Stored entries -
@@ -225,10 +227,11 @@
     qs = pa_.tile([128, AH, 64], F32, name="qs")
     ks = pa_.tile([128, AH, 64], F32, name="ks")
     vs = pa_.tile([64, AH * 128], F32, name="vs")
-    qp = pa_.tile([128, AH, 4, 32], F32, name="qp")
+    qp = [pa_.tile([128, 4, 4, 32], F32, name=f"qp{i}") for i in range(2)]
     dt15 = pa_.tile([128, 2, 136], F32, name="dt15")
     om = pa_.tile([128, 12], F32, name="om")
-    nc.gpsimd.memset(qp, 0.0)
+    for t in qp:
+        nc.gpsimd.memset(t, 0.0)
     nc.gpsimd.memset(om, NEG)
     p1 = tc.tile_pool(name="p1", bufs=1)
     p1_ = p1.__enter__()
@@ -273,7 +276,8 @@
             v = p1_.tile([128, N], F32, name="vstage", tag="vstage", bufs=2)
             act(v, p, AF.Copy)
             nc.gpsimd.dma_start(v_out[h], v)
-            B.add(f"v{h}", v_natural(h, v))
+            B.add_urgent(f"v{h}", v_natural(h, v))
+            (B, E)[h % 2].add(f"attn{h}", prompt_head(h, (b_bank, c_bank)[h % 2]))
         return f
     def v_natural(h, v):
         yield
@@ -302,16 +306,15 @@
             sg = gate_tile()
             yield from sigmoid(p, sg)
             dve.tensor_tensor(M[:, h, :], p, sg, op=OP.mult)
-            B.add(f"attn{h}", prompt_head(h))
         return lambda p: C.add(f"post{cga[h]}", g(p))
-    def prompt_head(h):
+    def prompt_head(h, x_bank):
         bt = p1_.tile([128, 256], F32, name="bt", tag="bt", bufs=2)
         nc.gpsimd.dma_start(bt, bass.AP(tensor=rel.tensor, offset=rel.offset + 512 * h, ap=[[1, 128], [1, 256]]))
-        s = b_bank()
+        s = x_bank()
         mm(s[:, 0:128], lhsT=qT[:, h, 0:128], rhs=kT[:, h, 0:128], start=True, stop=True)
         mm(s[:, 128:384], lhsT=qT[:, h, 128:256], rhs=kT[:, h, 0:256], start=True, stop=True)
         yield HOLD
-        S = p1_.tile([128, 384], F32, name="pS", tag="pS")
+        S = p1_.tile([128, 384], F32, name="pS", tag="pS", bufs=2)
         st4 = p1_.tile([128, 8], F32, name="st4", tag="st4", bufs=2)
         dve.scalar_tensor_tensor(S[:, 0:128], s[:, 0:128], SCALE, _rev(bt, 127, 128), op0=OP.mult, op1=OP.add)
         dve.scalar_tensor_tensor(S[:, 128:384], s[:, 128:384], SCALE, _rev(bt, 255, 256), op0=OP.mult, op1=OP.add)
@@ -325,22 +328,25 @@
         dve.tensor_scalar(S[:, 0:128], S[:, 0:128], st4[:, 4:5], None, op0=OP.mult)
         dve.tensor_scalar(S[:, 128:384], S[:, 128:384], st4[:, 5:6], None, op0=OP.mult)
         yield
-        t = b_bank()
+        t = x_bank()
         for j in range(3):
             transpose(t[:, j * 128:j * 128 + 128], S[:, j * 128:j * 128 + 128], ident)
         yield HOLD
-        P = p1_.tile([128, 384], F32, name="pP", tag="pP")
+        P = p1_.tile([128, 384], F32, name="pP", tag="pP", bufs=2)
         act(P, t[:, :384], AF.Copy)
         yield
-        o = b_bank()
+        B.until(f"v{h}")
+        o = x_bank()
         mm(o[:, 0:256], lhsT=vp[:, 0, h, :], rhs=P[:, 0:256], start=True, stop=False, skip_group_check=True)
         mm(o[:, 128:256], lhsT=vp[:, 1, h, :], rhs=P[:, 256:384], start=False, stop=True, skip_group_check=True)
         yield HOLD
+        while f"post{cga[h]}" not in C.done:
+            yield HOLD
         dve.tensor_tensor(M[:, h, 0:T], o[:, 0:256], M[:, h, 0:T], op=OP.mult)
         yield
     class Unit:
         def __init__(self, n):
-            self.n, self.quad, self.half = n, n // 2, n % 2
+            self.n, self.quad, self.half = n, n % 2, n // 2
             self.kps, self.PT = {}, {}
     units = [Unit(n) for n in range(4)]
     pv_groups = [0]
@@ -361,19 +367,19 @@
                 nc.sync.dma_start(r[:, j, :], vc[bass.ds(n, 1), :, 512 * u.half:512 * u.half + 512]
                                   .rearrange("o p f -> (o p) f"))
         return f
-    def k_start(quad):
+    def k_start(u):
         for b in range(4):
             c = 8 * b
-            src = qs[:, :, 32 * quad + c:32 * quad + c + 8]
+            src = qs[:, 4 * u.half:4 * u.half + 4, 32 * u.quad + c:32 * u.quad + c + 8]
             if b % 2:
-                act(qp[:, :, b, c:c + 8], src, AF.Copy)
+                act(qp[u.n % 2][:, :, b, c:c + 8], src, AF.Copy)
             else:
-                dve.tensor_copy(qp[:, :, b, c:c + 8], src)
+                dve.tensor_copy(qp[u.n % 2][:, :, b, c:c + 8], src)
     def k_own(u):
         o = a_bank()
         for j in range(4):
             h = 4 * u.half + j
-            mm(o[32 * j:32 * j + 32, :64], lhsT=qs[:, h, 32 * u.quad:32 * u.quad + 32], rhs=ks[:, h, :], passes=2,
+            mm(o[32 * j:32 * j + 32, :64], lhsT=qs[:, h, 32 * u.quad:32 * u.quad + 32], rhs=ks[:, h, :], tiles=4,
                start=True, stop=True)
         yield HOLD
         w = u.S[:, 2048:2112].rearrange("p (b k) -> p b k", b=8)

Problem to solve - Retype all of the data exactly, so that nothing differs from what is given.

Your solution -
@@ -225,10 +227,11 @@
     qs = pa_.tile([128, AH, 64], F32, name="qs")
     ks = pa_.tile([128, AH, 64], F32, name="ks")
     vs = pa_.tile([64, AH * 128], F32, name="vs")
-    qp = pa_.tile([128, AH, 4, 32], F32, name="qp")
+    qp = [pa_.tile([128, 4, 4, 32], F32, name=f"qp{i}") for i in range(2)]
     dt15 = pa_.tile([128, 2, 136], F32, name="dt15")
     om = pa_.tile([128, 12], F32, name="om")
-    nc.gpsimd.memset(qp, 0.0)
+    for t in qp:
+        nc.gpsimd.memset(t, 0.0)
     nc.gpsimd.memset(om, NEG)
     p1 = tc.tile_pool(name="p1", bufs=1)
     p1_ = p1.__enter__()
@@ -273,7 +276,8 @@
             v = p1_.tile([128, N], F32, name="vstage", tag="vstage", bufs=2)
             act(v, p, AF.Copy)
             nc.gpsimd.dma_start(v_out[h], v)
-            B.add(f"v{h}", v_natural(h, v))
+            B.add_urgent(f"v{h}", v_natural(h, v))
+            (B, E)[h % 2].add(f"attn{h}", prompt_head(h, (b_bank, c_bank)[h % 2]))
         return f
     def v_natural(h, v):
         yield
@@ -302,16 +306,15 @@
             sg = gate_tile()
             yield from sigmoid(p, sg)
             dve.tensor_tensor(M[:, h, :], p, sg, op=OP.mult)
-            B.add(f"attn{h}", prompt_head(h))
         return lambda p: C.add(f"post{cga[h]}", g(p))
-    def prompt_head(h):
+    def prompt_head(h, x_bank):
         bt = p1_.tile([128, 256], F32, name="bt", tag="bt", bufs=2)
         nc.gpsimd.dma_start(bt, bass.AP(tensor=rel.tensor, offset=rel.offset + 512 * h, ap=[[1, 128], [1, 256]]))
-        s = b_bank()
+        s = x_bank()
         mm(s[:, 0:128], lhsT=qT[:, h, 0:128], rhs=kT[:, h, 0:128], start=True, stop=True)
         mm(s[:, 128:384], lhsT=qT[:, h, 128:256], rhs=kT[:, h, 0:256], start=True, stop=True)
         yield HOLD
-        S = p1_.tile([128, 384], F32, name="pS", tag="pS")
+        S = p1_.tile([128, 384], F32, name="pS", tag="pS", bufs=2)
         st4 = p1_.tile([128, 8], F32, name="st4", tag="st4", bufs=2)
         dve.scalar_tensor_tensor(S[:, 0:128], s[:, 0:128], SCALE, _rev(bt, 127, 128), op0=OP.mult, op1=OP.add)
         dve.scalar_tensor_tensor(S[:, 128:384], s[:, 128:384], SCALE, _rev(bt, 255, 256), op0=OP.mult, op1=OP.add)
@@ -325,22 +328,25 @@
         dve.tensor_scalar(S[:, 0:128], S[:, 0:128], st4[:, 4:5], None, op0=OP.mult)
         dve.tensor_scalar(S[:, 128:384], S[:, 128:384], st4[:, 5:6], None, op0=OP.mult)
         yield
-        t = b_bank()
+        t = x_bank()
         for j in range(3):
             transpose(t[:, j * 128:j * 128 + 128], S[:, j * 128:j * 128 + 128], ident)
         yield HOLD
-        P = p1_.tile([128, 384], F32, name="pP", tag="pP")
+        P = p1_.tile([128, 384], F32, name="pP", tag="pP", bufs=2)
         act(P, t[:, :384], AF.Copy)
         yield
-        o = b_bank()
+        B.until(f"v{h}")
+        o = x_bank()
         mm(o[:, 0:256], lhsT=vp[:, 0, h, :], rhs=P[:, 0:256], start=True, stop=False, skip_group_check=True)
         mm(o[:, 128:256], lhsT=vp[:, 1, h, :], rhs=P[:, 256:384], start=False, stop=True, skip_group_check=True)
         yield HOLD
+        while f"post{cga[h]}" not in C.done:
+            yield HOLD
         dve.tensor_tensor(M[:, h, 0:T], o[:, 0:256], M[:, h, 0:T], op=OP.mult)
         yield
     class Unit:
         def __init__(self, n):
-            self.n, self.quad, self.half = n, n // 2, n % 2
+            self.n, self.quad, self.half = n, n % 2, n // 2
             self.kps, self.PT = {}, {}
     units = [Unit(n) for n in range(4)]
     pv_groups = [0]
@@ -361,19 +367,19 @@
                 nc.sync.dma_start(r[:, j, :], vc[bass.ds(n, 1), :, 512 * u.half:512 * u.half + 512]
                                   .rearrange("o p f -> (o p) f"))
         return f
-    def k_start(quad):
+    def k_start(u):
         for b in range(4):
             c = 8 * b
-            src = qs[:, :, 32 * quad + c:32 * quad + c + 8]
+            src = qs[:, 4 * u.half:4 * u.half + 4, 32 * u.quad + c:32 * u.quad + c + 8]
             if b % 2:
-                act(qp[:, :, b, c:c + 8], src, AF.Copy)
+                act(qp[u.n % 2][:, :, b, c:c + 8], src, AF.Copy)
             else:
-                dve.tensor_copy(qp[:, :, b, c:c + 8], src)
+                dve.tensor_copy(qp[u.n % 2][:, :, b, c:c + 8], src)
     def k_own(u):
         o = a_bank()
         for j in range(4):
             h = 4 * u.half + j
-            mm(o[32 * j:32 * j + 32, :64], lhsT=qs[:, h, 32 * u.quad:32 * u.quad + 32], rhs=ks[:, h, :], passes=2,
+            mm(o[32 * j:32 * j + 32, :64], lhsT=qs[:, h, 32 * u.quad:32 * u.quad + 32], rhs=ks[:, h, :], tiles=4,
                start=True, stop=True)
         yield HOLD
         w = u.S[:, 2048:2112].rearrange("p (b k) -> p b k", b=8)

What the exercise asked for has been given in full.